Write out exactly the line containing "w_ffn_conv: float32 [1, 3, 3072]" and all lines that come after it in the listing below, through the very last one.

• **Dataset entries**
Segment Open
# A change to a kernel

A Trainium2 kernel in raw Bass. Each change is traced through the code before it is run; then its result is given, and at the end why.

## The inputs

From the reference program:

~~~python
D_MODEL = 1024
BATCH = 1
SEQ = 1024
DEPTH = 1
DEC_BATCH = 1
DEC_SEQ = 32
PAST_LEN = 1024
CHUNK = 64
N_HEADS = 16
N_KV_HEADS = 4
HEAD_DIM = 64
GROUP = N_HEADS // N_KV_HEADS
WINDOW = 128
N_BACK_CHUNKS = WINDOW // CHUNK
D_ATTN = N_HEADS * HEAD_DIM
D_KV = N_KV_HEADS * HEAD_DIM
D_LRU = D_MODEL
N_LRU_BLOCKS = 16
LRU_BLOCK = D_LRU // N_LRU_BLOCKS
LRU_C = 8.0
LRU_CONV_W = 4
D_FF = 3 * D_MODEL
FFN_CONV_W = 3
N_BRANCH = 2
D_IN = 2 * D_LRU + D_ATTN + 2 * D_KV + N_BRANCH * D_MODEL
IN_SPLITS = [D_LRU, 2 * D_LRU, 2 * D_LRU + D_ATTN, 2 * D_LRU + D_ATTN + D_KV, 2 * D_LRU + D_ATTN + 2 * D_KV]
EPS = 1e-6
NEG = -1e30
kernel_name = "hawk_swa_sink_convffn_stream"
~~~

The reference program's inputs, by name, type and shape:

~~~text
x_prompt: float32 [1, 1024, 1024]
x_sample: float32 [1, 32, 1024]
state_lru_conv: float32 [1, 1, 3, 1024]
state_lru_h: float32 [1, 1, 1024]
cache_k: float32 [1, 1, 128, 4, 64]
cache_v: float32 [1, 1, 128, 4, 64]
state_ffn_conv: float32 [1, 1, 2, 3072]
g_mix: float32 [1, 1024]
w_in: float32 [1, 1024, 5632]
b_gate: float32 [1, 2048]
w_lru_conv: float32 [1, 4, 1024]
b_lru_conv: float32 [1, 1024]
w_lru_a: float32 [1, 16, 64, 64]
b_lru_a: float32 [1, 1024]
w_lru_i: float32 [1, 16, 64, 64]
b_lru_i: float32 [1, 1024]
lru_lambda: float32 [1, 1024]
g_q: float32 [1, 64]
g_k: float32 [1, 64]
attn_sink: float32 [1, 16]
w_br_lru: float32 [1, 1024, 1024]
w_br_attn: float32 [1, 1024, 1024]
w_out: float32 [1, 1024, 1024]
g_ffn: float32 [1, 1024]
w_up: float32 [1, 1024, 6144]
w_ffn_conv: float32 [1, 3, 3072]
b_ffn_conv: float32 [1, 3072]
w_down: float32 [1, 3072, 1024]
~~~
Segment Closed
• **Task response**
w_ffn_conv: float32 [1, 3, 3072]
b_ffn_conv: float32 [1, 3072]
w_down: float32 [1, 3072, 1024]
~~~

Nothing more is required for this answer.